* **ACTIVITY**
One line at a time, check the entries below for the word "covers", and copy each line that has it.

* **EXTRACTED DATA**
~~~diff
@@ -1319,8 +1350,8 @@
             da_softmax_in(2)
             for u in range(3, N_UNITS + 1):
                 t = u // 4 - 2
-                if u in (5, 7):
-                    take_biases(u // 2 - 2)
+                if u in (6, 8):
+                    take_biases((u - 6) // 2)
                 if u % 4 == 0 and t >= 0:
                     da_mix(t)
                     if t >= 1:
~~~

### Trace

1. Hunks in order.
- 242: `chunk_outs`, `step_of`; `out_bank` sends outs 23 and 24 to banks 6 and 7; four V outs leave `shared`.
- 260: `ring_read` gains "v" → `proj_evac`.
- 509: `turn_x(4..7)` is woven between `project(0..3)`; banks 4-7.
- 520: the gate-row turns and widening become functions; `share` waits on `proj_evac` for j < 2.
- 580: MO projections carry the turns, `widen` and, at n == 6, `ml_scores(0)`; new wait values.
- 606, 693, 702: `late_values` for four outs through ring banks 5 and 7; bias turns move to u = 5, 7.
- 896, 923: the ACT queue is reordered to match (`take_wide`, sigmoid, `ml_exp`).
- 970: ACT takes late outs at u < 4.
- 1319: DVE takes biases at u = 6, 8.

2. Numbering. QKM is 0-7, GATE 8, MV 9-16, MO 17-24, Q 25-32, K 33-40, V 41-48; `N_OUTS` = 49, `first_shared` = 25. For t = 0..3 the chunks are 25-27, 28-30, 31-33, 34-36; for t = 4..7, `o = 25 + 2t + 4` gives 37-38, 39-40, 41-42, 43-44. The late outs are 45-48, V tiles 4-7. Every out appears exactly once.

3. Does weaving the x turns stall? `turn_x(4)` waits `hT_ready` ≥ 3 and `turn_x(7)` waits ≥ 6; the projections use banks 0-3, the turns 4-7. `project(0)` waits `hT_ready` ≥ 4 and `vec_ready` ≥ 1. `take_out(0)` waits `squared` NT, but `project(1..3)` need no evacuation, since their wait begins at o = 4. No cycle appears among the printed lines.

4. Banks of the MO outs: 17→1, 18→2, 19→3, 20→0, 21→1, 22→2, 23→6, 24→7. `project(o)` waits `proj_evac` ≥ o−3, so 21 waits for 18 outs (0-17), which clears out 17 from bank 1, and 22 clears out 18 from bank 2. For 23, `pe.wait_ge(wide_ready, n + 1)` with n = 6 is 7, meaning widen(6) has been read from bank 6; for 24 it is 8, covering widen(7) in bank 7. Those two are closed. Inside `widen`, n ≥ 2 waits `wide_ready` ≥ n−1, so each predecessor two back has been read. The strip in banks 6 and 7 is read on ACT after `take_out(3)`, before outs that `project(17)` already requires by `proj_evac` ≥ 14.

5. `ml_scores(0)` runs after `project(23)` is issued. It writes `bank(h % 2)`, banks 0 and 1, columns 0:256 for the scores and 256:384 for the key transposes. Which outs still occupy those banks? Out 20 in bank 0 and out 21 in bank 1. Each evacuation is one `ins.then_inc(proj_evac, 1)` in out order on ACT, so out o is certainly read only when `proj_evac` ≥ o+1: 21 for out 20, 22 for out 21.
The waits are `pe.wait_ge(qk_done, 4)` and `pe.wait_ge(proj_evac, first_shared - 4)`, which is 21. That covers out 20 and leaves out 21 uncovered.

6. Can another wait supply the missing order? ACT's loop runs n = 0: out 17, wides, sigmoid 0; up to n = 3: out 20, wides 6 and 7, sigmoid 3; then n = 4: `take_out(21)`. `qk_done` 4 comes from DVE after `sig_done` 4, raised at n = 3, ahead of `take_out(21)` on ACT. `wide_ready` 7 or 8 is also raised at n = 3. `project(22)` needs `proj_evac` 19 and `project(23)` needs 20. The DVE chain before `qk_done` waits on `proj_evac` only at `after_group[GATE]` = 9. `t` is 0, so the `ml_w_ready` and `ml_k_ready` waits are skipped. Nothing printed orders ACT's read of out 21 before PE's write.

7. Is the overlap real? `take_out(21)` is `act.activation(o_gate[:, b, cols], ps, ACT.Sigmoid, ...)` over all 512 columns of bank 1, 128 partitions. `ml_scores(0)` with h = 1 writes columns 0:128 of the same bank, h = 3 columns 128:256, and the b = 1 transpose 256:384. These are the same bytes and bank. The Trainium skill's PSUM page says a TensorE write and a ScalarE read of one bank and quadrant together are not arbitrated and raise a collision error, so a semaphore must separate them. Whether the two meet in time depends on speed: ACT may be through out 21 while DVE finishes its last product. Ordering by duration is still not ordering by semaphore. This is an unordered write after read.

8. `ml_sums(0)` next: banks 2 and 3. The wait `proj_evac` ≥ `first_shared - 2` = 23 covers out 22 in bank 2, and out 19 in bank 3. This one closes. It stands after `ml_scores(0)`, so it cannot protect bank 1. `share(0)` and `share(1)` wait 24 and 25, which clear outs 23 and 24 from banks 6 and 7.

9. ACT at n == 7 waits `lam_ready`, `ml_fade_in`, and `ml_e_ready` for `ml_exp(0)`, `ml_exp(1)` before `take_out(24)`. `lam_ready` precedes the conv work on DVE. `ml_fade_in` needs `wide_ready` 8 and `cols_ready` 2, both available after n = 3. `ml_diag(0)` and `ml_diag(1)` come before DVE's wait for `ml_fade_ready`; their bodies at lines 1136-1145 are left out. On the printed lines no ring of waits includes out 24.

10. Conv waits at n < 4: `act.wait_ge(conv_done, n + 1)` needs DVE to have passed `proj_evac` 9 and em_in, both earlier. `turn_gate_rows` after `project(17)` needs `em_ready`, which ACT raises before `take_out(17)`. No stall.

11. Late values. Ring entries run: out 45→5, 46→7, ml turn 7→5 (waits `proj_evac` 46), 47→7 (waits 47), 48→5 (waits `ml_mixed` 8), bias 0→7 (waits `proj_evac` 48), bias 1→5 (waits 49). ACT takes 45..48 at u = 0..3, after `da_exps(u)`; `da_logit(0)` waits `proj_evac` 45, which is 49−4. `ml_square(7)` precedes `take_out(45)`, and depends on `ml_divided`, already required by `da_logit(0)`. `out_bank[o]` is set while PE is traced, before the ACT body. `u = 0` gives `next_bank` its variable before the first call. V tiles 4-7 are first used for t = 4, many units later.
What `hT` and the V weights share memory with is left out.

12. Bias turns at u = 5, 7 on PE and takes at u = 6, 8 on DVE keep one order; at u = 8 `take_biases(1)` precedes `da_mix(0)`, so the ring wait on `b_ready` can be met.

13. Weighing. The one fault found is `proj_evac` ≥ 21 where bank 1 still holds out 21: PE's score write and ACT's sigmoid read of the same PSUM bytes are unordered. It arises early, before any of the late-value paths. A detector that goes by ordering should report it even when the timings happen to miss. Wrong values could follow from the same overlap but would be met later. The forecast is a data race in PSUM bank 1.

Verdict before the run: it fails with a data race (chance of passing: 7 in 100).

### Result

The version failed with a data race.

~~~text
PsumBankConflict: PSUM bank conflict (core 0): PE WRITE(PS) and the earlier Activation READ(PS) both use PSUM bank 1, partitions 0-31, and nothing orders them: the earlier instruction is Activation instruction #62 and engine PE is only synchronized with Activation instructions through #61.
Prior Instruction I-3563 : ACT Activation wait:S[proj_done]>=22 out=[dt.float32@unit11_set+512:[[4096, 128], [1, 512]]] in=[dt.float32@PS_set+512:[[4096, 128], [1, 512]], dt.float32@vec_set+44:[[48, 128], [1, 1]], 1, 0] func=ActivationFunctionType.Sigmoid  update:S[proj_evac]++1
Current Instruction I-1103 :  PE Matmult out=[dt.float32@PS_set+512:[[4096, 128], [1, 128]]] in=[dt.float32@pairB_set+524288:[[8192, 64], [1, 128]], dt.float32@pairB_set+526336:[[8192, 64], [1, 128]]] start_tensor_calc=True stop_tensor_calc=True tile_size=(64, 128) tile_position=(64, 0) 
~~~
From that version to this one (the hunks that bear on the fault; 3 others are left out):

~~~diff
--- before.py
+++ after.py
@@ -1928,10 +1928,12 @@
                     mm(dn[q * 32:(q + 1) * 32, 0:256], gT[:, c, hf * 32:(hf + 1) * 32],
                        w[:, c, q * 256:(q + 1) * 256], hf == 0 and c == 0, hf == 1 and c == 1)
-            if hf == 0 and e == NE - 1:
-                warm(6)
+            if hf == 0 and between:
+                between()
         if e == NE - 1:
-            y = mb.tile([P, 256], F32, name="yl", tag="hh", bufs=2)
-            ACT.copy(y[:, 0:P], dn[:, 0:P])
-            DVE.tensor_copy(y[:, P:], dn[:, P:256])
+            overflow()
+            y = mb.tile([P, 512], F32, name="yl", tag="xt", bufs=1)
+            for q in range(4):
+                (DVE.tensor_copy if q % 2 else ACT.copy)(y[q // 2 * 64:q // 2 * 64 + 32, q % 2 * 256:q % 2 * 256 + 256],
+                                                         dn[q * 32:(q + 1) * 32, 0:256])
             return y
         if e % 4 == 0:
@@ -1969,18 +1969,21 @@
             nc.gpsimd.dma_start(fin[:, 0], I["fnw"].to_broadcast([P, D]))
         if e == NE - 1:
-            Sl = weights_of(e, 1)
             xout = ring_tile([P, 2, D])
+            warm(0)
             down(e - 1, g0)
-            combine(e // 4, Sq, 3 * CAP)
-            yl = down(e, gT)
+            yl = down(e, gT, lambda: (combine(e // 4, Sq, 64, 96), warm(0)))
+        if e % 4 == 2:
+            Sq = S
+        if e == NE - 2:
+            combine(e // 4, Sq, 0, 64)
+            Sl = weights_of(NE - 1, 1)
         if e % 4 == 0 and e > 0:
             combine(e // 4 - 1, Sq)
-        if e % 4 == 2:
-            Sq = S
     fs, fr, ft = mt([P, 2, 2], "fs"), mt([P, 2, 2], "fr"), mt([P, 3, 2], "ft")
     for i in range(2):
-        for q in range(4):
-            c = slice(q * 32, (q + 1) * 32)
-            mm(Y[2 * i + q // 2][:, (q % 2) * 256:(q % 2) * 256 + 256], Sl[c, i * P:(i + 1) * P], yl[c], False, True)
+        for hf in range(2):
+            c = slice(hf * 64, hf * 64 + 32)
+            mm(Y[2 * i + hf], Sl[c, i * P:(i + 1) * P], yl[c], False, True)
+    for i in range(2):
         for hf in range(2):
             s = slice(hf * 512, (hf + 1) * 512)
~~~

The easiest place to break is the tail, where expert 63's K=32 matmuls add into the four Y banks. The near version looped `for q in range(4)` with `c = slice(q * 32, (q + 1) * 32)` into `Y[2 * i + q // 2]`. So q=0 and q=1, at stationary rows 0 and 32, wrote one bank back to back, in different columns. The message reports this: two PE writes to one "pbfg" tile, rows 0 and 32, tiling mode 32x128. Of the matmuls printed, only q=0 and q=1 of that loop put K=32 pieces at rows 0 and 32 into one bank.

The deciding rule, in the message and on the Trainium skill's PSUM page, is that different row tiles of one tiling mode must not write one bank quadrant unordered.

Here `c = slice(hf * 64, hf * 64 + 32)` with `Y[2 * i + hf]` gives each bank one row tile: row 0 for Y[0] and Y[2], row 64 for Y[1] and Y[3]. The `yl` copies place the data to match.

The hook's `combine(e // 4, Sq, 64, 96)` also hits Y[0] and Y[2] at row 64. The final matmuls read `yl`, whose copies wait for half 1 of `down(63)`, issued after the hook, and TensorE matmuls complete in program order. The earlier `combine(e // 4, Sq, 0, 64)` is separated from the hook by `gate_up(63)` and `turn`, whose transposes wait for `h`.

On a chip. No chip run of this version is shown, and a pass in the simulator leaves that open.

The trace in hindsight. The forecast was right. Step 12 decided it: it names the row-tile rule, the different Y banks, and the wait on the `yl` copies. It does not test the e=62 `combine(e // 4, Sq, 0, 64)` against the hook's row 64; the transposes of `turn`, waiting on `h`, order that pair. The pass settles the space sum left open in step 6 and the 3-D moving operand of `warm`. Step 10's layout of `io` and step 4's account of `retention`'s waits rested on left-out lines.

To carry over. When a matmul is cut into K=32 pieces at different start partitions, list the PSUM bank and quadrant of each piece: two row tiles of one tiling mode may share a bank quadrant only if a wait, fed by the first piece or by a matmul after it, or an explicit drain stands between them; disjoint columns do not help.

* **RESULT FOR THIS EXERCISE**
The waits are `pe.wait_ge(qk_done, 4)` and `pe.wait_ge(proj_evac, first_shared - 4)`, which is 21. That covers out 20 and leaves out 21 uncovered.
8. `ml_sums(0)` next: banks 2 and 3. The wait `proj_evac` ≥ `first_shared - 2` = 23 covers out 22 in bank 2, and out 19 in bank 3. This one closes. It stands after `ml_scores(0)`, so it cannot protect bank 1. `share(0)` and `share(1)` wait 24 and 25, which clear outs 23 and 24 from banks 6 and 7.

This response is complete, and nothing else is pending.